═════ Supplied records ═════

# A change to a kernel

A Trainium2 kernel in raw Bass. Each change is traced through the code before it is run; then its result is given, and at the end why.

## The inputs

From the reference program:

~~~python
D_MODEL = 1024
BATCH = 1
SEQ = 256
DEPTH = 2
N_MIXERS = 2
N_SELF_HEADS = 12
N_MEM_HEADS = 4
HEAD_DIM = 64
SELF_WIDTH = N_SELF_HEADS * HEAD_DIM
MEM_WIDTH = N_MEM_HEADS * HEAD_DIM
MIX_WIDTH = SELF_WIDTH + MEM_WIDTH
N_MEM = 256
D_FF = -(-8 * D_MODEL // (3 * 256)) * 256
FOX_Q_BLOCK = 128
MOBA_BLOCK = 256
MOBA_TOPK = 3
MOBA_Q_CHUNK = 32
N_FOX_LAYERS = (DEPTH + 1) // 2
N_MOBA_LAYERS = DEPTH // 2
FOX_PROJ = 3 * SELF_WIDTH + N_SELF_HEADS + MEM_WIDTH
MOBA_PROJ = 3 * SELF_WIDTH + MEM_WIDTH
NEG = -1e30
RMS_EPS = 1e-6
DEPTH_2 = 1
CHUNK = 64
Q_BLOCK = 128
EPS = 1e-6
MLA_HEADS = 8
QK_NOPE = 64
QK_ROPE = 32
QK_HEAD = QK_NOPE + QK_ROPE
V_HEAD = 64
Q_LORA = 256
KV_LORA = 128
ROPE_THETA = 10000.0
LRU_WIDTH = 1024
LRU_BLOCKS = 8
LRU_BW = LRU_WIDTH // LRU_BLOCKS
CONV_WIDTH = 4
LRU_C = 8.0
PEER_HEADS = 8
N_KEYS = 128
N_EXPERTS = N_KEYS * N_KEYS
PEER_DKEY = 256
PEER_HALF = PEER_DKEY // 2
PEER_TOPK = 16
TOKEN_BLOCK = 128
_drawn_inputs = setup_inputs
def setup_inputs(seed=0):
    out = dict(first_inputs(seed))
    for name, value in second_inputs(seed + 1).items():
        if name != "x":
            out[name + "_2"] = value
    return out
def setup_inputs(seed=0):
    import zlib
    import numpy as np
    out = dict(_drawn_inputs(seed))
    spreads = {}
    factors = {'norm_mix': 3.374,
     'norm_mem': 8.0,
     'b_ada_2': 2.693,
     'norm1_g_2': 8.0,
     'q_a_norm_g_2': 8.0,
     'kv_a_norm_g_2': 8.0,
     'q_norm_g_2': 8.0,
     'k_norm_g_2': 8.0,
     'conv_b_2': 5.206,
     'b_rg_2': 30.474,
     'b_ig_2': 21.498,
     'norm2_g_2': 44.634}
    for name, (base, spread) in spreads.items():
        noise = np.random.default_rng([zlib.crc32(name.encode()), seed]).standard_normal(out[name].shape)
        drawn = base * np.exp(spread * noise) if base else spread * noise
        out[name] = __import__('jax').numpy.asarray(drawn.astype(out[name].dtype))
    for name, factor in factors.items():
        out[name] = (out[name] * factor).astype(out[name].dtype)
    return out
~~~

═════
═════ Supplied records ═════

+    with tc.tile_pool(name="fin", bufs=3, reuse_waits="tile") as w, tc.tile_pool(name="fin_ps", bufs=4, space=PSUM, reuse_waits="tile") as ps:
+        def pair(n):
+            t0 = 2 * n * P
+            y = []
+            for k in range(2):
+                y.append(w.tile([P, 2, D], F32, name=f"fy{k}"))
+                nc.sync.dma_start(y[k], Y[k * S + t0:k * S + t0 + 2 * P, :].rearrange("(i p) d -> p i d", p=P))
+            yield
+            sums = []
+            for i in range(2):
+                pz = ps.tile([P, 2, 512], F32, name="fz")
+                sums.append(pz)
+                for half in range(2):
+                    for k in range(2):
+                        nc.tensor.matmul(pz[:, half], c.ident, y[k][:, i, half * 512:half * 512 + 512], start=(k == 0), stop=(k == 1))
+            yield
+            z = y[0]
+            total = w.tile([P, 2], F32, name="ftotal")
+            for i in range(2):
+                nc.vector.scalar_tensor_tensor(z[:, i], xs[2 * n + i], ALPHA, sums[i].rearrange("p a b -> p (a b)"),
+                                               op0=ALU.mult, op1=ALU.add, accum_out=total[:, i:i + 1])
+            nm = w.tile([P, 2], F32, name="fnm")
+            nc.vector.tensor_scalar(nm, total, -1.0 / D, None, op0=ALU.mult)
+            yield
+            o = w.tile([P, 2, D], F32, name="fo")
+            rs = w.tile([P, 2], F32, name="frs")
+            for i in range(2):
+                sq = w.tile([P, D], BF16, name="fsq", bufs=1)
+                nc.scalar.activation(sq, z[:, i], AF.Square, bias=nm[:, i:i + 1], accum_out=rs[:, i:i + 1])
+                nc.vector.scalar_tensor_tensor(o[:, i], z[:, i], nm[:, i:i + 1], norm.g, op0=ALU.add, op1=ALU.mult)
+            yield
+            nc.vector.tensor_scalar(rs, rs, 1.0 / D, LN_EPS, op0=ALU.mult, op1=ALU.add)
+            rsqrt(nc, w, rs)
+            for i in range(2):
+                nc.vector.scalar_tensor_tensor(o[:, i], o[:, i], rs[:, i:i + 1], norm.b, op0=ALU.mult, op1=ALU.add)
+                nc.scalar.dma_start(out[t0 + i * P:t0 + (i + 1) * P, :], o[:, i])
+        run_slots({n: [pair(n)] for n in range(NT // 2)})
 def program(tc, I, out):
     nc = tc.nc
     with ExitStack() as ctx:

═════

(Work to be completed):
When a line in the material above includes the word "rearrange", copy that line.

(Answer for this exercise):
+                nc.sync.dma_start(y[k], Y[k * S + t0:k * S + t0 + 2 * P, :].rearrange("(i p) d -> p i d", p=P))
+                nc.vector.scalar_tensor_tensor(z[:, i], xs[2 * n + i], ALPHA, sums[i].rearrange("p a b -> p (a b)"),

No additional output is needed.